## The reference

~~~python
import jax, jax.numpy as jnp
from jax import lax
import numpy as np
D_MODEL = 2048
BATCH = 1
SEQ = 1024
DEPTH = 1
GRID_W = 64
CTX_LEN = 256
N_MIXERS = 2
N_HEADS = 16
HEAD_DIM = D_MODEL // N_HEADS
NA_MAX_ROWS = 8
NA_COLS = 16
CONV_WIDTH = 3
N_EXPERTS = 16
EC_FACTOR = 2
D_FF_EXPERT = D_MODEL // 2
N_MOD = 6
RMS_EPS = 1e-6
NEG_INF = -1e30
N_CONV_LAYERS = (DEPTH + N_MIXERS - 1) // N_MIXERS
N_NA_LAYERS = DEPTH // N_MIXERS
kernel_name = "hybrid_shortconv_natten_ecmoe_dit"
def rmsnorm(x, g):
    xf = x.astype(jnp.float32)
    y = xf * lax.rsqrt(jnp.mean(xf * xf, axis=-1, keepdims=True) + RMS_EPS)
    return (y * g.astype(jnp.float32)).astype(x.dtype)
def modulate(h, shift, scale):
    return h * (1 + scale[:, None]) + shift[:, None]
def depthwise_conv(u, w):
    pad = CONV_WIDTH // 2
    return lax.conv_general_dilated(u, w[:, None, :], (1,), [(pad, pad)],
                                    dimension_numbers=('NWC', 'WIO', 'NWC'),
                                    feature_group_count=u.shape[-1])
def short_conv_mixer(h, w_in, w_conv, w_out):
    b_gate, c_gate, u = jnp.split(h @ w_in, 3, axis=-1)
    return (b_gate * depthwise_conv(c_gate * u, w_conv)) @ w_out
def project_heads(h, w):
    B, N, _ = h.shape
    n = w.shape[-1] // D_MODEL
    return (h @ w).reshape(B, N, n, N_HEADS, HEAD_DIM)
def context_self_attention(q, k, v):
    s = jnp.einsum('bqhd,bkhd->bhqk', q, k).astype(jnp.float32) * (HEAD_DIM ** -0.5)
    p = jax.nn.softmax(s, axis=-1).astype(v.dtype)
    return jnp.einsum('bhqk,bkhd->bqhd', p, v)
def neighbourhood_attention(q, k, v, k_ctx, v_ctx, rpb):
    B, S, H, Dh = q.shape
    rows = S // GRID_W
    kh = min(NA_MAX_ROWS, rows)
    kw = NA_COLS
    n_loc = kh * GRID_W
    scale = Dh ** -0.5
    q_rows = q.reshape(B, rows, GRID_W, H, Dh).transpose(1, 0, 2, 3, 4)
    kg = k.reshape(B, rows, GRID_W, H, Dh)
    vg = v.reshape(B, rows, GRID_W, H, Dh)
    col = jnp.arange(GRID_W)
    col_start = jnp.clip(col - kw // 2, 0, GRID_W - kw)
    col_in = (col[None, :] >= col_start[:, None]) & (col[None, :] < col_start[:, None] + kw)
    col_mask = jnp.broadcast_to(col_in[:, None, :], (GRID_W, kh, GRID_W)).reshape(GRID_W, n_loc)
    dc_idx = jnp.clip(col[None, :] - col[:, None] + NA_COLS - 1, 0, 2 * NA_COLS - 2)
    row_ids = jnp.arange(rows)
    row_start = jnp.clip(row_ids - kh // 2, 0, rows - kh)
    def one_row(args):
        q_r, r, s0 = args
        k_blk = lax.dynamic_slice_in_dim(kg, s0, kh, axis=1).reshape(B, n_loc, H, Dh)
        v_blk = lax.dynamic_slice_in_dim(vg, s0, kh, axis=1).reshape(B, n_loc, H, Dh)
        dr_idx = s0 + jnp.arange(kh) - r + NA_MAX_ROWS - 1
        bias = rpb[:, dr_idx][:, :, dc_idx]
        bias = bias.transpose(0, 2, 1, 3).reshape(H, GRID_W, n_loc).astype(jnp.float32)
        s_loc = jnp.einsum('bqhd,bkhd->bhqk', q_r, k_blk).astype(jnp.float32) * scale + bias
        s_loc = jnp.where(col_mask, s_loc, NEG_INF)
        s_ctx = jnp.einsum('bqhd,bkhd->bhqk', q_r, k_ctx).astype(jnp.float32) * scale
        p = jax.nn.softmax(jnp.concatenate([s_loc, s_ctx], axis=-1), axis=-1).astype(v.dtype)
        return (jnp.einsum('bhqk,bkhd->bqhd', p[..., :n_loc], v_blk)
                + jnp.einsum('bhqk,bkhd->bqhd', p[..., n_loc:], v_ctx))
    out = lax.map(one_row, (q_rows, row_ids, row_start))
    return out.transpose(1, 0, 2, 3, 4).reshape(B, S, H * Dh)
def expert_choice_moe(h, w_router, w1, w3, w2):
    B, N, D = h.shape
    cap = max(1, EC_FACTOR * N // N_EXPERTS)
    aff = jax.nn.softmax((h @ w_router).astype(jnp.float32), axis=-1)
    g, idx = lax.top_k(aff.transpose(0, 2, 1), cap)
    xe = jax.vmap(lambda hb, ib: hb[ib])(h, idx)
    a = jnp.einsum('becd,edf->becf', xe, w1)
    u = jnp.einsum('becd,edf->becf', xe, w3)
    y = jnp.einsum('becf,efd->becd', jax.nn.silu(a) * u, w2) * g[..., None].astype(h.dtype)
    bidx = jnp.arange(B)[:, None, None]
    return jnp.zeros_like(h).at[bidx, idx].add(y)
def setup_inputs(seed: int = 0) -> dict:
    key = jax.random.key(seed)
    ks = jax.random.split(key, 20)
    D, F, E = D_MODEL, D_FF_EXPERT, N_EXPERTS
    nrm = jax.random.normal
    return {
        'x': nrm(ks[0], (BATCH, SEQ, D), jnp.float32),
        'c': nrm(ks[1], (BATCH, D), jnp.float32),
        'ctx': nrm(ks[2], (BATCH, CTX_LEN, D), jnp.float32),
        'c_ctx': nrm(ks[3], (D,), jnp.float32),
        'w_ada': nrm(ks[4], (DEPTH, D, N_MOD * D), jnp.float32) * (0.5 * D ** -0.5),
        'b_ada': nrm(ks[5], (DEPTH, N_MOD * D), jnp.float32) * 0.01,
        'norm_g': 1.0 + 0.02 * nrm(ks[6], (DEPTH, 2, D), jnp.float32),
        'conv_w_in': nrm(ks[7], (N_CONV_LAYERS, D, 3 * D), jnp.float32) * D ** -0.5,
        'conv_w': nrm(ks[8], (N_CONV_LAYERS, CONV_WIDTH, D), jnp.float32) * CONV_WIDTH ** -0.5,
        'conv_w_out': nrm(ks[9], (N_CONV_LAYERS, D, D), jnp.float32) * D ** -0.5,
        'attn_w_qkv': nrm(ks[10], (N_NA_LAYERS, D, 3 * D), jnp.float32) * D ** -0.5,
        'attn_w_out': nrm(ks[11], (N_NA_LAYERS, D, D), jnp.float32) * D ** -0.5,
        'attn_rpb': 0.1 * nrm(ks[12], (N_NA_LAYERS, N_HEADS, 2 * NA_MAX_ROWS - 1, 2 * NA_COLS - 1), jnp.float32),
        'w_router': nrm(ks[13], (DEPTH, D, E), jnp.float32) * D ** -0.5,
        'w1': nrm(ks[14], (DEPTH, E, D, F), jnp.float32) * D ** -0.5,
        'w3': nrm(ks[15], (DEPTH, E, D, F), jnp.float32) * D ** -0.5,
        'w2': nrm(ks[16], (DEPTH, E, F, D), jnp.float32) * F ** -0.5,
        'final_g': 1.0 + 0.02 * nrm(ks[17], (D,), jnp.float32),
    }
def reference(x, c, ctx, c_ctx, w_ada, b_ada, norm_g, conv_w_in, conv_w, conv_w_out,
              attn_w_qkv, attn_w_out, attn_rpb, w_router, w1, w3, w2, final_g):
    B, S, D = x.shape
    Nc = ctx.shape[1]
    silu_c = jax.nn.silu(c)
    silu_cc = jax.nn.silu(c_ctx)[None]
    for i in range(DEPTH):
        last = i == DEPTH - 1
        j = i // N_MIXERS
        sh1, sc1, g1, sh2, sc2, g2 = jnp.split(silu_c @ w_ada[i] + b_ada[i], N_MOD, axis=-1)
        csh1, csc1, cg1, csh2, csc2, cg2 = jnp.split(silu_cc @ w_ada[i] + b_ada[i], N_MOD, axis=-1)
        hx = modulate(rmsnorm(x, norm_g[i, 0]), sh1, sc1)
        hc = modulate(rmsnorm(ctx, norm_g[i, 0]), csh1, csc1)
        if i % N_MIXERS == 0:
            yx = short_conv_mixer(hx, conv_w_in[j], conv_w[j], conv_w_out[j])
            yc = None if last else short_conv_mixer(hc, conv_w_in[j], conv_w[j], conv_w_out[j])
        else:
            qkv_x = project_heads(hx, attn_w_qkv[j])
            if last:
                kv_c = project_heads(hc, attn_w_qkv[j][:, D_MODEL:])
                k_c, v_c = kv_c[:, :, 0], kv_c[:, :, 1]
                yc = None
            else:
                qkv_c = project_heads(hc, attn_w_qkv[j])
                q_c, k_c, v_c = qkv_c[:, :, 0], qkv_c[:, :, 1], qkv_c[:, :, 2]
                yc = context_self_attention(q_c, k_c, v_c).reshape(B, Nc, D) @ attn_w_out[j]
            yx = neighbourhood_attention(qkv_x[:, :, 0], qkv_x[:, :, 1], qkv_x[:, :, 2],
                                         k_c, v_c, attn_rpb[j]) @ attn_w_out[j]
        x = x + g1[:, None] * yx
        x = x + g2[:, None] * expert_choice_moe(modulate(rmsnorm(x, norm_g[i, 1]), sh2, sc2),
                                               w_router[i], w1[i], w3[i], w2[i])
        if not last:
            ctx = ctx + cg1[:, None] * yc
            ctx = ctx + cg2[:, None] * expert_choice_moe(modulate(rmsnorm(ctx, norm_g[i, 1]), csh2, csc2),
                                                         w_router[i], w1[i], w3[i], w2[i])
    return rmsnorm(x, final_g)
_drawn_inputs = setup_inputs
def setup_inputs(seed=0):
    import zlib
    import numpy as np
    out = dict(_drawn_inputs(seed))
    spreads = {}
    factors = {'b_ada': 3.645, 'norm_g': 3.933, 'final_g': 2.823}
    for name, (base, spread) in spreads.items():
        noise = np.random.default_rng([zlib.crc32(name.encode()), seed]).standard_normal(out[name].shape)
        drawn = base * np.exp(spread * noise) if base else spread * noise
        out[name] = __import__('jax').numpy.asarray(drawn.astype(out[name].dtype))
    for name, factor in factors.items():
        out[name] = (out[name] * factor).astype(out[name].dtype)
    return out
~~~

### EXERCISE GOAL
Copy exactly the stretch of data above from the line with "rows = S // GRID_W" through the line with "3).reshape(H, GRID_W, n_loc).astype(jnp.float32)", and omit all other lines.

### EXPECTED ANSWER
    rows = S // GRID_W
    kh = min(NA_MAX_ROWS, rows)
    kw = NA_COLS
    n_loc = kh * GRID_W
    scale = Dh ** -0.5
    q_rows = q.reshape(B, rows, GRID_W, H, Dh).transpose(1, 0, 2, 3, 4)
    kg = k.reshape(B, rows, GRID_W, H, Dh)
    vg = v.reshape(B, rows, GRID_W, H, Dh)
    col = jnp.arange(GRID_W)
    col_start = jnp.clip(col - kw // 2, 0, GRID_W - kw)
    col_in = (col[None, :] >= col_start[:, None]) & (col[None, :] < col_start[:, None] + kw)
    col_mask = jnp.broadcast_to(col_in[:, None, :], (GRID_W, kh, GRID_W)).reshape(GRID_W, n_loc)
    dc_idx = jnp.clip(col[None, :] - col[:, None] + NA_COLS - 1, 0, 2 * NA_COLS - 2)
    row_ids = jnp.arange(rows)
    row_start = jnp.clip(row_ids - kh // 2, 0, rows - kh)
    def one_row(args):
        q_r, r, s0 = args
        k_blk = lax.dynamic_slice_in_dim(kg, s0, kh, axis=1).reshape(B, n_loc, H, Dh)
        v_blk = lax.dynamic_slice_in_dim(vg, s0, kh, axis=1).reshape(B, n_loc, H, Dh)
        dr_idx = s0 + jnp.arange(kh) - r + NA_MAX_ROWS - 1
        bias = rpb[:, dr_idx][:, :, dc_idx]
        bias = bias.transpose(0, 2, 1, 3).reshape(H, GRID_W, n_loc).astype(jnp.float32)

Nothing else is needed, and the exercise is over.